[Records from a data collection]
++++++++

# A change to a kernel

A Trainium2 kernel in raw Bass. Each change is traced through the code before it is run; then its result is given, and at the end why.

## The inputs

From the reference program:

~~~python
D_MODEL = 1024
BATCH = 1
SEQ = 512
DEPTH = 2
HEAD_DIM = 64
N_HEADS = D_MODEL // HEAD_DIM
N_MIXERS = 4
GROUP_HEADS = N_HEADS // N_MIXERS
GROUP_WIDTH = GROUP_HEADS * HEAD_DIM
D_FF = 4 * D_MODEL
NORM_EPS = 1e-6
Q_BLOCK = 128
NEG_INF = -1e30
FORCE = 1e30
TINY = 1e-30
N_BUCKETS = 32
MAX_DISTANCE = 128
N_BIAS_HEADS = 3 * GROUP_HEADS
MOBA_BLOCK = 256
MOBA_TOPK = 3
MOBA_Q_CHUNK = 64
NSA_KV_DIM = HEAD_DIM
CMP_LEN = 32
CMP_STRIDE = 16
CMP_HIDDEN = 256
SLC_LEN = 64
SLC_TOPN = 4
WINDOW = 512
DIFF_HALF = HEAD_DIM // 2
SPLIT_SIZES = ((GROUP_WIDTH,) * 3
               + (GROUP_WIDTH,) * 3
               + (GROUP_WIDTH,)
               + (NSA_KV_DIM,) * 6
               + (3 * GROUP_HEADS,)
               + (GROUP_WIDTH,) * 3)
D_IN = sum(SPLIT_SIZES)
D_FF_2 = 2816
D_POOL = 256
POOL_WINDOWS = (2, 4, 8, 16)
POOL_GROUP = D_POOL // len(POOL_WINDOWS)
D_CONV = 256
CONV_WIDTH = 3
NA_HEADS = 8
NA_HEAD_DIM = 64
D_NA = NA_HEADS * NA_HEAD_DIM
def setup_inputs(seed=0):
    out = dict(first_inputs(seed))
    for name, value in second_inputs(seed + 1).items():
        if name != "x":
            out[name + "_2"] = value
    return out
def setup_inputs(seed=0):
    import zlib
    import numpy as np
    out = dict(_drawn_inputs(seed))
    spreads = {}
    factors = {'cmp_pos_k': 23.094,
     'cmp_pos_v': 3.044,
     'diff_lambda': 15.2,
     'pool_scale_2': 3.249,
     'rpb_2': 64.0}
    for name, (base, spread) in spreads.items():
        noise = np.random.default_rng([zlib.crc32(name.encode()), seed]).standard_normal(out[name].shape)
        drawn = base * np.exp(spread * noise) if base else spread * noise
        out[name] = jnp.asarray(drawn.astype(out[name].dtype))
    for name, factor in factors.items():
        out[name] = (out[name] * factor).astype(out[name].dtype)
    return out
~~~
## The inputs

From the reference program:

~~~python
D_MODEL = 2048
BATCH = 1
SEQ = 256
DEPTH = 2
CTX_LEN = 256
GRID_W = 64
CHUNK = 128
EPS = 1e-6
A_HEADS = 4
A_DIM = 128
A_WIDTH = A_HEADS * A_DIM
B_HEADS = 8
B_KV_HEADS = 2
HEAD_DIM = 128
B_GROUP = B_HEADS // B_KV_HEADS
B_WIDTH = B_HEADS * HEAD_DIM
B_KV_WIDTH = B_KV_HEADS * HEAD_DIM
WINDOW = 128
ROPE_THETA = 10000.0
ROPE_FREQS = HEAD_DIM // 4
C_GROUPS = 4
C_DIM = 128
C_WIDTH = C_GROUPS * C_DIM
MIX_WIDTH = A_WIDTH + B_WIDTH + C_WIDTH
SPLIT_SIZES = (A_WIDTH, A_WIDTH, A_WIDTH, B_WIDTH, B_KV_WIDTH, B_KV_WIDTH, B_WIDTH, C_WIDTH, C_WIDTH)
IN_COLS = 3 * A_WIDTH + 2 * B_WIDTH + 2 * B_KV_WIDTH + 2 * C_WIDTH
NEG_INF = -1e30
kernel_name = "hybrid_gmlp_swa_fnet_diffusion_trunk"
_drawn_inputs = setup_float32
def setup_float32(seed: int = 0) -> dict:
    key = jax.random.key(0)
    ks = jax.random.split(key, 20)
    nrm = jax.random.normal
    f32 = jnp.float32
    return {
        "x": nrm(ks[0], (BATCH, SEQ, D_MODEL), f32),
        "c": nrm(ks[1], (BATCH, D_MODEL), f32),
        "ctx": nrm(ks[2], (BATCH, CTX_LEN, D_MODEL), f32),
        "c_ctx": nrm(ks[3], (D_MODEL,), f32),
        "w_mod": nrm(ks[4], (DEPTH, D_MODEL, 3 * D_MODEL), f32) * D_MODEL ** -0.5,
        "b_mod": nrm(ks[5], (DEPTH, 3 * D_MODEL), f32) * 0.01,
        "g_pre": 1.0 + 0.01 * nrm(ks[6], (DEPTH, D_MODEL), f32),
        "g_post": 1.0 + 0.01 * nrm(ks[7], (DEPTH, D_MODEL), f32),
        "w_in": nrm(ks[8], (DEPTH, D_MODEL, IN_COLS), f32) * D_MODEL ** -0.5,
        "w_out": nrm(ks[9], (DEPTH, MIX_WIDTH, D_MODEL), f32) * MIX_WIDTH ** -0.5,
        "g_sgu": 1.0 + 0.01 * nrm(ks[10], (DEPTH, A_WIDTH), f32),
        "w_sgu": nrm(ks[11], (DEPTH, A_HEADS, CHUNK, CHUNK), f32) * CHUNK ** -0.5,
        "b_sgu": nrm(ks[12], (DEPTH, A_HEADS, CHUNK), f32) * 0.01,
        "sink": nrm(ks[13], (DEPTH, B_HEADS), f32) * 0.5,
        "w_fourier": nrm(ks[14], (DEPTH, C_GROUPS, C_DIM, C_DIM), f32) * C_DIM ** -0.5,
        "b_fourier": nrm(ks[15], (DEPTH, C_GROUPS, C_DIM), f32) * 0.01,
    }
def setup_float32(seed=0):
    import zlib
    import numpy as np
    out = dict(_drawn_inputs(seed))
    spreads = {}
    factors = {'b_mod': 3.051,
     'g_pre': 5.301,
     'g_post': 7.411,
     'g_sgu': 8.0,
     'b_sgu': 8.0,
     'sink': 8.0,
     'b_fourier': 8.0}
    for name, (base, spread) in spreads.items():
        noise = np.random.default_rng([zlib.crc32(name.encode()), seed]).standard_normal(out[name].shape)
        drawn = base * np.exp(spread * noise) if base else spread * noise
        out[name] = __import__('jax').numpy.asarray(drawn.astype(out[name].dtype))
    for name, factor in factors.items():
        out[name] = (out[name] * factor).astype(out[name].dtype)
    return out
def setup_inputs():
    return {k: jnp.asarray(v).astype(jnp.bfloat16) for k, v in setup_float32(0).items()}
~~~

++++++++

**Task goal**
Return, exactly as they stand, the lines from the start of the records above through the line with "(GROUP_WIDTH,) * 3)", both ends included, and no other lines.

**Result for this task**
# A change to a kernel

A Trainium2 kernel in raw Bass. Each change is traced through the code before it is run; then its result is given, and at the end why.

## The inputs

From the reference program:

~~~python
D_MODEL = 1024
BATCH = 1
SEQ = 512
DEPTH = 2
HEAD_DIM = 64
N_HEADS = D_MODEL // HEAD_DIM
N_MIXERS = 4
GROUP_HEADS = N_HEADS // N_MIXERS
GROUP_WIDTH = GROUP_HEADS * HEAD_DIM
D_FF = 4 * D_MODEL
NORM_EPS = 1e-6
Q_BLOCK = 128
NEG_INF = -1e30
FORCE = 1e30
TINY = 1e-30
N_BUCKETS = 32
MAX_DISTANCE = 128
N_BIAS_HEADS = 3 * GROUP_HEADS
MOBA_BLOCK = 256
MOBA_TOPK = 3
MOBA_Q_CHUNK = 64
NSA_KV_DIM = HEAD_DIM
CMP_LEN = 32
CMP_STRIDE = 16
CMP_HIDDEN = 256
SLC_LEN = 64
SLC_TOPN = 4
WINDOW = 512
DIFF_HALF = HEAD_DIM // 2
SPLIT_SIZES = ((GROUP_WIDTH,) * 3
               + (GROUP_WIDTH,) * 3
               + (GROUP_WIDTH,)
               + (NSA_KV_DIM,) * 6
               + (3 * GROUP_HEADS,)
               + (GROUP_WIDTH,) * 3)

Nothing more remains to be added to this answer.